**Task objective**
Every entry should appear in your answer exactly as it does here.

**Data excerpts**
------------------------------------

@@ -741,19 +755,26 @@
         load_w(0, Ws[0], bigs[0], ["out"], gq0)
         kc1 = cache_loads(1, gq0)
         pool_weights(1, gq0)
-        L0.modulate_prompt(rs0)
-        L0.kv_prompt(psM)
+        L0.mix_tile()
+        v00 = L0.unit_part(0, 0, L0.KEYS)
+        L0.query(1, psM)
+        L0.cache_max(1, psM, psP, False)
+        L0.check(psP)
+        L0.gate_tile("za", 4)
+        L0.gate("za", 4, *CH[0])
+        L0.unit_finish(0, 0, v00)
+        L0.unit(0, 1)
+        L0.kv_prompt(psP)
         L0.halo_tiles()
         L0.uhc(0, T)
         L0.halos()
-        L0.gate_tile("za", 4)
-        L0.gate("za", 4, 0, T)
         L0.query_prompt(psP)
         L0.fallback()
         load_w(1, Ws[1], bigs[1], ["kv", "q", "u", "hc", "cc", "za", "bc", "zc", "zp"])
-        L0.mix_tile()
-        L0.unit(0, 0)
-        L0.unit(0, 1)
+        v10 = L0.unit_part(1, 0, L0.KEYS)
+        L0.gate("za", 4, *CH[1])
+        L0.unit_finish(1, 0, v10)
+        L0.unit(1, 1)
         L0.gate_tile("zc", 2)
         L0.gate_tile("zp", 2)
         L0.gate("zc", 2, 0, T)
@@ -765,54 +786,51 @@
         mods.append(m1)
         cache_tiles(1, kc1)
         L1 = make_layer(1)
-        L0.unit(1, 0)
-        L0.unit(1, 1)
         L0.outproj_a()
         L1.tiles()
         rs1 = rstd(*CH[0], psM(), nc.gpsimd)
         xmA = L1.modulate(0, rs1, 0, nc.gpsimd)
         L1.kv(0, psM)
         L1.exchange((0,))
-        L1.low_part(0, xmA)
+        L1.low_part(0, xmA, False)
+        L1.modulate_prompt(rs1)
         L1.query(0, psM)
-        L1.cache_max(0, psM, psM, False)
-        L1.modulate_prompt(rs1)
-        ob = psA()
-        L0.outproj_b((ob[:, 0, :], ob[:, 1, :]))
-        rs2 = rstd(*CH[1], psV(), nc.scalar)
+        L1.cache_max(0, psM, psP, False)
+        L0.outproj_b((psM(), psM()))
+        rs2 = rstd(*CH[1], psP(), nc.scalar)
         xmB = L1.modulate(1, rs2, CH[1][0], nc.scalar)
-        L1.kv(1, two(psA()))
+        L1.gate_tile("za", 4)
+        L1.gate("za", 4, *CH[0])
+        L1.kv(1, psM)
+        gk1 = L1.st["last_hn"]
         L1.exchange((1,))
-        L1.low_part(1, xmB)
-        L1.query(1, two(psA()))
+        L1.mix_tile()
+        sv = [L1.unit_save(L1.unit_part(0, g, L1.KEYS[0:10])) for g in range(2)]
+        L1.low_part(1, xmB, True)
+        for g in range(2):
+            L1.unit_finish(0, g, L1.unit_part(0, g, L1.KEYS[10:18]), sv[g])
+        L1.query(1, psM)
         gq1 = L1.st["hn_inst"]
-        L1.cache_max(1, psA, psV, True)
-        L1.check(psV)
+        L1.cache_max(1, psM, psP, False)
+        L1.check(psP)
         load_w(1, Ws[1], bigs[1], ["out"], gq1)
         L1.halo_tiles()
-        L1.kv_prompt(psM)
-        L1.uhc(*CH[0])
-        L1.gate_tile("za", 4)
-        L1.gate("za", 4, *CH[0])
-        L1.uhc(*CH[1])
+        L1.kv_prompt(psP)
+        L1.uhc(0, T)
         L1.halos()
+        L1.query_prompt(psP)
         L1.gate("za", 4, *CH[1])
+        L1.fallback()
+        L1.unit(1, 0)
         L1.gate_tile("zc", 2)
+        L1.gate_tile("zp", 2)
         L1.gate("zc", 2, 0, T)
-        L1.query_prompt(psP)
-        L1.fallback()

------------------------------------

**Task result**
@@ -741,19 +755,26 @@
         load_w(0, Ws[0], bigs[0], ["out"], gq0)
         kc1 = cache_loads(1, gq0)
         pool_weights(1, gq0)
-        L0.modulate_prompt(rs0)
-        L0.kv_prompt(psM)
+        L0.mix_tile()
+        v00 = L0.unit_part(0, 0, L0.KEYS)
+        L0.query(1, psM)
+        L0.cache_max(1, psM, psP, False)
+        L0.check(psP)
+        L0.gate_tile("za", 4)
+        L0.gate("za", 4, *CH[0])
+        L0.unit_finish(0, 0, v00)
+        L0.unit(0, 1)
+        L0.kv_prompt(psP)
         L0.halo_tiles()
         L0.uhc(0, T)
         L0.halos()
-        L0.gate_tile("za", 4)
-        L0.gate("za", 4, 0, T)
         L0.query_prompt(psP)
         L0.fallback()
         load_w(1, Ws[1], bigs[1], ["kv", "q", "u", "hc", "cc", "za", "bc", "zc", "zp"])
-        L0.mix_tile()
-        L0.unit(0, 0)
-        L0.unit(0, 1)
+        v10 = L0.unit_part(1, 0, L0.KEYS)
+        L0.gate("za", 4, *CH[1])
+        L0.unit_finish(1, 0, v10)
+        L0.unit(1, 1)
         L0.gate_tile("zc", 2)
         L0.gate_tile("zp", 2)
         L0.gate("zc", 2, 0, T)
@@ -765,54 +786,51 @@
         mods.append(m1)
         cache_tiles(1, kc1)
         L1 = make_layer(1)
-        L0.unit(1, 0)
-        L0.unit(1, 1)
         L0.outproj_a()
         L1.tiles()
         rs1 = rstd(*CH[0], psM(), nc.gpsimd)
         xmA = L1.modulate(0, rs1, 0, nc.gpsimd)
         L1.kv(0, psM)
         L1.exchange((0,))
-        L1.low_part(0, xmA)
+        L1.low_part(0, xmA, False)
+        L1.modulate_prompt(rs1)
         L1.query(0, psM)
-        L1.cache_max(0, psM, psM, False)
-        L1.modulate_prompt(rs1)
-        ob = psA()
-        L0.outproj_b((ob[:, 0, :], ob[:, 1, :]))
-        rs2 = rstd(*CH[1], psV(), nc.scalar)
+        L1.cache_max(0, psM, psP, False)
+        L0.outproj_b((psM(), psM()))
+        rs2 = rstd(*CH[1], psP(), nc.scalar)
         xmB = L1.modulate(1, rs2, CH[1][0], nc.scalar)
-        L1.kv(1, two(psA()))
+        L1.gate_tile("za", 4)
+        L1.gate("za", 4, *CH[0])
+        L1.kv(1, psM)
+        gk1 = L1.st["last_hn"]
         L1.exchange((1,))
-        L1.low_part(1, xmB)
-        L1.query(1, two(psA()))
+        L1.mix_tile()
+        sv = [L1.unit_save(L1.unit_part(0, g, L1.KEYS[0:10])) for g in range(2)]
+        L1.low_part(1, xmB, True)
+        for g in range(2):
+            L1.unit_finish(0, g, L1.unit_part(0, g, L1.KEYS[10:18]), sv[g])
+        L1.query(1, psM)
         gq1 = L1.st["hn_inst"]
-        L1.cache_max(1, psA, psV, True)
-        L1.check(psV)
+        L1.cache_max(1, psM, psP, False)
+        L1.check(psP)
         load_w(1, Ws[1], bigs[1], ["out"], gq1)
         L1.halo_tiles()
-        L1.kv_prompt(psM)
-        L1.uhc(*CH[0])
-        L1.gate_tile("za", 4)
-        L1.gate("za", 4, *CH[0])
-        L1.uhc(*CH[1])
+        L1.kv_prompt(psP)
+        L1.uhc(0, T)
         L1.halos()
+        L1.query_prompt(psP)
         L1.gate("za", 4, *CH[1])
+        L1.fallback()
+        L1.unit(1, 0)
         L1.gate_tile("zc", 2)
+        L1.gate_tile("zp", 2)
         L1.gate("zc", 2, 0, T)
-        L1.query_prompt(psP)
-        L1.fallback()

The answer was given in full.